- _Required work_: When you reach the line containing "- Unchanged: 1" in the entries below, begin reproducing lines exactly, and stop once the line containing "The total stays" is done.

Extracted data entries:
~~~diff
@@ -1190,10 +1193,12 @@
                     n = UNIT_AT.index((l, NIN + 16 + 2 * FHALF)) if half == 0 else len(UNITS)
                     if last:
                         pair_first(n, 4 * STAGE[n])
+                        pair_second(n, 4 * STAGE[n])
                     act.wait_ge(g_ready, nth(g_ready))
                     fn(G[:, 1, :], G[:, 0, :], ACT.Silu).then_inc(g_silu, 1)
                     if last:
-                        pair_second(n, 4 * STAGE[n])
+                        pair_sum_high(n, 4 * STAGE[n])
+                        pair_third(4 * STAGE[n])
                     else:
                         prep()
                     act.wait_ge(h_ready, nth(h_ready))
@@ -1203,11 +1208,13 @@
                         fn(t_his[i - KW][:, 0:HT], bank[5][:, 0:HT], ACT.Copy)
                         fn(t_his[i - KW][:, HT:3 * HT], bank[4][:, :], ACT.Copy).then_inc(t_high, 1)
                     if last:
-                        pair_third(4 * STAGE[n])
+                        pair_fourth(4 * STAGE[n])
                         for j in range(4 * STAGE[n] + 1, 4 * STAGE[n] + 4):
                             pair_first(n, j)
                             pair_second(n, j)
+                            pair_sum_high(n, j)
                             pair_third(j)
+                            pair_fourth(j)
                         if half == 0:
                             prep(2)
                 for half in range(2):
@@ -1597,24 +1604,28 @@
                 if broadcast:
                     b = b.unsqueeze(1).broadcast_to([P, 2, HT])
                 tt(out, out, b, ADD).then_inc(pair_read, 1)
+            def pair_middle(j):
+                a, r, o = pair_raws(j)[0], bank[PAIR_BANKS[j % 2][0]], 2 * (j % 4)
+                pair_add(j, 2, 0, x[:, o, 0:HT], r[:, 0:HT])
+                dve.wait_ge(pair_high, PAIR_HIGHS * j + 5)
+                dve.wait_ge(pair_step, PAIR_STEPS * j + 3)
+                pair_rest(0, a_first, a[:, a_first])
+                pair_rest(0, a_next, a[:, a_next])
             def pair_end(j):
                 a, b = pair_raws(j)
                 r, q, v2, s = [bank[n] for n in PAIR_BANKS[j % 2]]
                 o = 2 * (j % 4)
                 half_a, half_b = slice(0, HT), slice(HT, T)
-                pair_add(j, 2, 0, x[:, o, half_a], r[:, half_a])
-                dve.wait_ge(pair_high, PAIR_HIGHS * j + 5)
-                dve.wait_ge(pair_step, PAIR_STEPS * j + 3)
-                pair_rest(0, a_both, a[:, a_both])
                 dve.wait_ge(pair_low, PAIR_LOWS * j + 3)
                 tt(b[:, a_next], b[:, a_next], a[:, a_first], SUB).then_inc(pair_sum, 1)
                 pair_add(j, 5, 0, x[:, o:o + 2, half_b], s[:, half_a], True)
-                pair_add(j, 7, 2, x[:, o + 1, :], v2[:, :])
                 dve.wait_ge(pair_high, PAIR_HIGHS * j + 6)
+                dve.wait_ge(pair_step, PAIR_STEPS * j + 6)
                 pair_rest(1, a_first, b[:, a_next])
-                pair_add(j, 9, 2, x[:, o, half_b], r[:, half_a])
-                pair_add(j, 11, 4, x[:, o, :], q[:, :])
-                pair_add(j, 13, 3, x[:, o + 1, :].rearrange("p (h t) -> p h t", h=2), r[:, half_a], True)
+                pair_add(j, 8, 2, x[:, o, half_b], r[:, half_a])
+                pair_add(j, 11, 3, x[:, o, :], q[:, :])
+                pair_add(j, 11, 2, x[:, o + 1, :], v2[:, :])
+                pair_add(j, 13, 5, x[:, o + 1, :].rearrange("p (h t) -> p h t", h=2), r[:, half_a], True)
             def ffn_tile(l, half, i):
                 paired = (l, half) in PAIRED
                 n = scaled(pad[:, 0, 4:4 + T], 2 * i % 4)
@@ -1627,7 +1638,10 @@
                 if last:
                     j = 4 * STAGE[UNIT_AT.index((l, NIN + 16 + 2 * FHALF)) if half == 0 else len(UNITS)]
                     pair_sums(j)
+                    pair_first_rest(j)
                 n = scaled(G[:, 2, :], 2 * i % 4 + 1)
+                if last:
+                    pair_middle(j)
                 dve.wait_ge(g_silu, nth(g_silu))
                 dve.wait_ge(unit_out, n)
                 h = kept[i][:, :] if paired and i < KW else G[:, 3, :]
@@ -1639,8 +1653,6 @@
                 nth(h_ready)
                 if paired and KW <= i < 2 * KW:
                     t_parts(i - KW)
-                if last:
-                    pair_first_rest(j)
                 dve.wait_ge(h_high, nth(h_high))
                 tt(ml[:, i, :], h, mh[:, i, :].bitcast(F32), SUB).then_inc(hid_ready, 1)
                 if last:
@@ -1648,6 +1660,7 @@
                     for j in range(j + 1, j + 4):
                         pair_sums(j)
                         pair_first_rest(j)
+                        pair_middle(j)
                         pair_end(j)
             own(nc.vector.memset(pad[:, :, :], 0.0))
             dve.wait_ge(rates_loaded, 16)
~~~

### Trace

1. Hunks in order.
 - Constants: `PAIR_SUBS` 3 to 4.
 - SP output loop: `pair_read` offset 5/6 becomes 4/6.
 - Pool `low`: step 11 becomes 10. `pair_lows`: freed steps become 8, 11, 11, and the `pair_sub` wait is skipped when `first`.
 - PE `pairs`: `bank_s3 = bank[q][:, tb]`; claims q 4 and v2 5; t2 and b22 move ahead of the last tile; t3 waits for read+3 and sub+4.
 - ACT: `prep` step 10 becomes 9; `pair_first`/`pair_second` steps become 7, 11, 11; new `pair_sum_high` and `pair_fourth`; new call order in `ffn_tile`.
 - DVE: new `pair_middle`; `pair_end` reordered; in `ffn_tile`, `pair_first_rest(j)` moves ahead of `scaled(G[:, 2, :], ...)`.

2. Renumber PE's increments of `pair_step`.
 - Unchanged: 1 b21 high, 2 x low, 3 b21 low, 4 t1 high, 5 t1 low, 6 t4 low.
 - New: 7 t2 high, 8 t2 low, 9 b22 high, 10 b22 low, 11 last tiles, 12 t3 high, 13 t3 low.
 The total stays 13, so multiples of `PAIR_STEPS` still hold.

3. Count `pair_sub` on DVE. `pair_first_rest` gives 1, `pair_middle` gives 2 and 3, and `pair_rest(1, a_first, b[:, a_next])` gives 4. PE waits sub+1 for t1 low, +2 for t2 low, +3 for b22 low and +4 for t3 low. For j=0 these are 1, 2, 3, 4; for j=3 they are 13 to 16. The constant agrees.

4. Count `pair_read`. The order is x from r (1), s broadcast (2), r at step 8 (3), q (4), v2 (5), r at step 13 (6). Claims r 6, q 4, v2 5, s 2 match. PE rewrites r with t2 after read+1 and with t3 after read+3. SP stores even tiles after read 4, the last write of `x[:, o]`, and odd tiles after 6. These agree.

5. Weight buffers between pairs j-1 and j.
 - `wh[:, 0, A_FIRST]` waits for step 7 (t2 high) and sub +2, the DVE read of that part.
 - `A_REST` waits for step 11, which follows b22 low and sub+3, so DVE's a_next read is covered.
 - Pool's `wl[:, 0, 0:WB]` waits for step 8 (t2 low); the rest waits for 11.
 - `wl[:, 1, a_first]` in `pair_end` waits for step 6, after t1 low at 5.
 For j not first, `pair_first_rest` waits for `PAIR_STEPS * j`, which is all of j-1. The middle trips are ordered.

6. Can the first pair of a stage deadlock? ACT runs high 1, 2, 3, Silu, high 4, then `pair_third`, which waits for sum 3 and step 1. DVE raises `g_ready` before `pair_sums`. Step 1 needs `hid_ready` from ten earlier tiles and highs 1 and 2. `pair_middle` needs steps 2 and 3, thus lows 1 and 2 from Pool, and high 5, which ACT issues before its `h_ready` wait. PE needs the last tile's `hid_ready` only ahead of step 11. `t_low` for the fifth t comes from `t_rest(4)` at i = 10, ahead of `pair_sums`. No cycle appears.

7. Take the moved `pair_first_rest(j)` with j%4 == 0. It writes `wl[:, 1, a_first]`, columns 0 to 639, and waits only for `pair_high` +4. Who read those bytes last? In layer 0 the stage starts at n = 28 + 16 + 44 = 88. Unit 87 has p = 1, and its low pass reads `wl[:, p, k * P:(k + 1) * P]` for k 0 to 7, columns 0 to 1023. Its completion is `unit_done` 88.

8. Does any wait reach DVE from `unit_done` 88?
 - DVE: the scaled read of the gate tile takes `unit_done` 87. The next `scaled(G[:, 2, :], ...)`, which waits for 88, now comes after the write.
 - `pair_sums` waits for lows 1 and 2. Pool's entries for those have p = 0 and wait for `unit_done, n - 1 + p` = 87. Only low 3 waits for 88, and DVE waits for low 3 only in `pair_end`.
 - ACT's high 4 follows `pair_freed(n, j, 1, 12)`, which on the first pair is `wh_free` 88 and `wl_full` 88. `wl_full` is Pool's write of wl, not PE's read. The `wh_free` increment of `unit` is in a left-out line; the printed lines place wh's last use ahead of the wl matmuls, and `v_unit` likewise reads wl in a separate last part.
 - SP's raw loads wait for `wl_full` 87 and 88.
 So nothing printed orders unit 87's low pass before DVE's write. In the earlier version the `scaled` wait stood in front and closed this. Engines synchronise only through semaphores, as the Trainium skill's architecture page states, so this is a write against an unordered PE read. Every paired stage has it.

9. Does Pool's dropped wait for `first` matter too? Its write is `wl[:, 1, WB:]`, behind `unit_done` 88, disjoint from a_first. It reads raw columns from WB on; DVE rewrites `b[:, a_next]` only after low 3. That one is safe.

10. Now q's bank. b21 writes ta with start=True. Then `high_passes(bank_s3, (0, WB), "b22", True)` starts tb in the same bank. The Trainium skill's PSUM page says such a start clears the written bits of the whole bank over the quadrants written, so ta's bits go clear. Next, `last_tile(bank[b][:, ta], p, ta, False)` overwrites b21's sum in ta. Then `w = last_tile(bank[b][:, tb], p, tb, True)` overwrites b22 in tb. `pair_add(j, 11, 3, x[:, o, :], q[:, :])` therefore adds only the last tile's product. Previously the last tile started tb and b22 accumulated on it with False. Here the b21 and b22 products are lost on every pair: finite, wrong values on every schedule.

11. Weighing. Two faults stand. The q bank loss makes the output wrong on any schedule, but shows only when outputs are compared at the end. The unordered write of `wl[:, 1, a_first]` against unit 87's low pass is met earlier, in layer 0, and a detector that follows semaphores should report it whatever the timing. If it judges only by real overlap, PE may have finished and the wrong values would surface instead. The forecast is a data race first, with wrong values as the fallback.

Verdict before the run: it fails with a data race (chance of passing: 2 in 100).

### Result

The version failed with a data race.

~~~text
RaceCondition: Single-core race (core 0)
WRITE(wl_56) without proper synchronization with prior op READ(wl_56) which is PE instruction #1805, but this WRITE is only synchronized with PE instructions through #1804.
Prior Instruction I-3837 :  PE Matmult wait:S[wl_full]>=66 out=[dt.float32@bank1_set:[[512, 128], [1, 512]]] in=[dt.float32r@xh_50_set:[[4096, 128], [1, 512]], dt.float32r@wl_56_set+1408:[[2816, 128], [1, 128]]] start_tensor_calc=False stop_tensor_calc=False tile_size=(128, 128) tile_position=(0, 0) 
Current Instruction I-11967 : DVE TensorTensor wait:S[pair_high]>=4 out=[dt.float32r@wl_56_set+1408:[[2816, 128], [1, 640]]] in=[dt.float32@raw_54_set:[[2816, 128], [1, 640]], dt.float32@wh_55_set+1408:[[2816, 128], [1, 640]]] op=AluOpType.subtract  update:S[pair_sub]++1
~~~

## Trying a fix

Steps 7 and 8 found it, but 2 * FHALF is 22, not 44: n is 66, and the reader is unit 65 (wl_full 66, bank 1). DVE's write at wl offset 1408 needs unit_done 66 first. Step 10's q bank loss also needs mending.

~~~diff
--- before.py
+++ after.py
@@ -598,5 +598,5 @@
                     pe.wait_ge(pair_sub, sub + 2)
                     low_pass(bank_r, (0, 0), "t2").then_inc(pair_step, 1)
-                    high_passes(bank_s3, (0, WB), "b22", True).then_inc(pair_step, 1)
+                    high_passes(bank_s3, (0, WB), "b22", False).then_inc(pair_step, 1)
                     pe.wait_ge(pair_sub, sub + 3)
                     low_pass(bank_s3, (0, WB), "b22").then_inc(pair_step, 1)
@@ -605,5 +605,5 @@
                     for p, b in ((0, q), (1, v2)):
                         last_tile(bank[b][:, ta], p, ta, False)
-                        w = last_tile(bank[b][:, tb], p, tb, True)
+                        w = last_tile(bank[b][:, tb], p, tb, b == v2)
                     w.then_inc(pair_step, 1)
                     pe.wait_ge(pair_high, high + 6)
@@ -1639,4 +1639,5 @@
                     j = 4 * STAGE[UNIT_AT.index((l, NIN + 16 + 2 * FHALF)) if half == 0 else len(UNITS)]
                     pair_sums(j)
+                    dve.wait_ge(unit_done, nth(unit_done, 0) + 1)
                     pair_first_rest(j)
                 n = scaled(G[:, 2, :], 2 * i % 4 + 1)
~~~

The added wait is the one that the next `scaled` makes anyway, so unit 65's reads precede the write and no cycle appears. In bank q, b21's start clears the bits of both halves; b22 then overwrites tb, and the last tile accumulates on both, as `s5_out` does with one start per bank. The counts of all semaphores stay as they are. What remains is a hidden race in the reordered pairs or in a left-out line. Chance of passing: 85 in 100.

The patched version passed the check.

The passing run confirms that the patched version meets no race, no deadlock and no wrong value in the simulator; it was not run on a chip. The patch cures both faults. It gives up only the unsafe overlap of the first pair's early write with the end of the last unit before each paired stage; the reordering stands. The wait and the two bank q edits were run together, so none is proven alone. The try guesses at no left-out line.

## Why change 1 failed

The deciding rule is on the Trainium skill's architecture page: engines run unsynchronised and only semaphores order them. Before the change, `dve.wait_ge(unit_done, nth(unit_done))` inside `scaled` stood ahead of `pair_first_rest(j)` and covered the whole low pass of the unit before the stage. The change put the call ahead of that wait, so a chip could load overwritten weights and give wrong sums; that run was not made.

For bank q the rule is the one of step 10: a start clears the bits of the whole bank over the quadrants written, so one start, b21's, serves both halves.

- _Problem solution_:
 - Unchanged: 1 b21 high, 2 x low, 3 b21 low, 4 t1 high, 5 t1 low, 6 t4 low.
 - New: 7 t2 high, 8 t2 low, 9 b22 high, 10 b22 low, 11 last tiles, 12 t3 high, 13 t3 low.
 The total stays 13, so multiples of `PAIR_STEPS` still hold.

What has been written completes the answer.